EXERCISE OBJECTIVE: Of all the entries below, retype only the lines from the one with "- 4 of them" through the one with "### Why was the prediction right?", exactly as they appear.

DATASET RECORDS:
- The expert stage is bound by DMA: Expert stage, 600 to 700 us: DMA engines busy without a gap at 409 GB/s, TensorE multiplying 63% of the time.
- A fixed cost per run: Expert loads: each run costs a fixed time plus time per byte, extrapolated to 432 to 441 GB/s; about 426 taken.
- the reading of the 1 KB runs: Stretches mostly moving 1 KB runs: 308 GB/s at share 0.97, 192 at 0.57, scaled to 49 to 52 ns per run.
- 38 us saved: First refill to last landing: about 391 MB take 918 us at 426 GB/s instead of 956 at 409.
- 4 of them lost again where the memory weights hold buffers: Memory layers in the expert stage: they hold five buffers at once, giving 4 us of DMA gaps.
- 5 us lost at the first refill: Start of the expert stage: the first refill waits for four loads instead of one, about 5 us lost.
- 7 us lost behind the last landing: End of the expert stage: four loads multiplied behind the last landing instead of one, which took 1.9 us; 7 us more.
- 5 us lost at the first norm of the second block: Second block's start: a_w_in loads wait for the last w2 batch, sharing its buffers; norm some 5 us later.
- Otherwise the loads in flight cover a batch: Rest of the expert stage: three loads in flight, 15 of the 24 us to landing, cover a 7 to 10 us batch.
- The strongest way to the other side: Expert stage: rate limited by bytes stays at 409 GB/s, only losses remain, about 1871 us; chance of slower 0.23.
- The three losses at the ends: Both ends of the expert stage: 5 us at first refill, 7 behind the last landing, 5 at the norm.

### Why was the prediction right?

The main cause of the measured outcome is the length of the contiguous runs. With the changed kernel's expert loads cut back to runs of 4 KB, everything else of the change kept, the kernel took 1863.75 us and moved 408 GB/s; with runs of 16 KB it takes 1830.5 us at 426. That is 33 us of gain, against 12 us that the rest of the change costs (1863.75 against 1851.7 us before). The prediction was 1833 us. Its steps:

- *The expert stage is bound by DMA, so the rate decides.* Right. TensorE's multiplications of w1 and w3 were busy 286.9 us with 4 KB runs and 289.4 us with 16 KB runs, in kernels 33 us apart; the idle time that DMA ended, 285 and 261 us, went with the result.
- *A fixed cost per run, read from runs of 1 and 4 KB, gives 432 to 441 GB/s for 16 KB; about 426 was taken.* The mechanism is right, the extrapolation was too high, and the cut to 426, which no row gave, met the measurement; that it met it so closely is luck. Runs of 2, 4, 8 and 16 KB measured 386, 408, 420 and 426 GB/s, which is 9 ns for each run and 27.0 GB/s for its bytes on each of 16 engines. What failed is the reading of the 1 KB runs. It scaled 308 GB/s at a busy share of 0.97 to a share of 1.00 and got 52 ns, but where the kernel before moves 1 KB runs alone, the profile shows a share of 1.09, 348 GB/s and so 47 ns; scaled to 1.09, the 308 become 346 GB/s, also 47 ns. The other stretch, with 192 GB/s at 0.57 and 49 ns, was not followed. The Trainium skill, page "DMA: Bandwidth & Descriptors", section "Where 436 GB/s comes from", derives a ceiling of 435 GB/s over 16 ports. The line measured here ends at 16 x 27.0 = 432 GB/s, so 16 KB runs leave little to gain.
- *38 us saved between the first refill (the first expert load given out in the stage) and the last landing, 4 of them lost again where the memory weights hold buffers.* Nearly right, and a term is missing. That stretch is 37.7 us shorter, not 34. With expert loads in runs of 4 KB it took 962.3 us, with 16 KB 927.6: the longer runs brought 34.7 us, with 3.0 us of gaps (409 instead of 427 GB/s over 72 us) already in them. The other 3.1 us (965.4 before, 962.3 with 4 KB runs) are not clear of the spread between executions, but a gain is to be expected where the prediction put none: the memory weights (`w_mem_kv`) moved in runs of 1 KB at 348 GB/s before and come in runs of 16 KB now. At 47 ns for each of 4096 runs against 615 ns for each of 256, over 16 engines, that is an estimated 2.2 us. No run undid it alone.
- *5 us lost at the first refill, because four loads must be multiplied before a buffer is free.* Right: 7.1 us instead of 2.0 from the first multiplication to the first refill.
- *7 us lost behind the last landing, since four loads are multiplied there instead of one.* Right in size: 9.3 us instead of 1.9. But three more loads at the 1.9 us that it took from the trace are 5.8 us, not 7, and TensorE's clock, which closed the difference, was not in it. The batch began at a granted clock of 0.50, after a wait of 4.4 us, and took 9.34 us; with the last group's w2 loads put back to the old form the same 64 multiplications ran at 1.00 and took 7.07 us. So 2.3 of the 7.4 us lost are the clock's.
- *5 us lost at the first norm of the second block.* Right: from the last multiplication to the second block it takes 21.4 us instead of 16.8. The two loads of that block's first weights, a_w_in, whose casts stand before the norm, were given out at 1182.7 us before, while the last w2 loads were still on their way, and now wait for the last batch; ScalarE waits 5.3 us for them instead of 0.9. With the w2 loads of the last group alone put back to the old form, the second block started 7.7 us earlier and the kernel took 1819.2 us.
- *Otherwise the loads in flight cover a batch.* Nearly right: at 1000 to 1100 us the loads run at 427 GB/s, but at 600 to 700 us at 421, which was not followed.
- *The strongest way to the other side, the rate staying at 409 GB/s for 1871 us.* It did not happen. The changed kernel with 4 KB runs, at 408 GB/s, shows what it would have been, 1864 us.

YOUR RESPONSE:
- 4 of them lost again where the memory weights hold buffers: Memory layers in the expert stage: they hold five buffers at once, giving 4 us of DMA gaps.
- 5 us lost at the first refill: Start of the expert stage: the first refill waits for four loads instead of one, about 5 us lost.
- 7 us lost behind the last landing: End of the expert stage: four loads multiplied behind the last landing instead of one, which took 1.9 us; 7 us more.
- 5 us lost at the first norm of the second block: Second block's start: a_w_in loads wait for the last w2 batch, sharing its buffers; norm some 5 us later.
- Otherwise the loads in flight cover a batch: Rest of the expert stage: three loads in flight, 15 of the 24 us to landing, cover a 7 to 10 us batch.
- The strongest way to the other side: Expert stage: rate limited by bytes stays at 409 GB/s, only losses remain, about 1871 us; chance of slower 0.23.
- The three losses at the ends: Both ends of the expert stage: 5 us at first refill, 7 behind the last landing, 5 at the norm.

### Why was the prediction right?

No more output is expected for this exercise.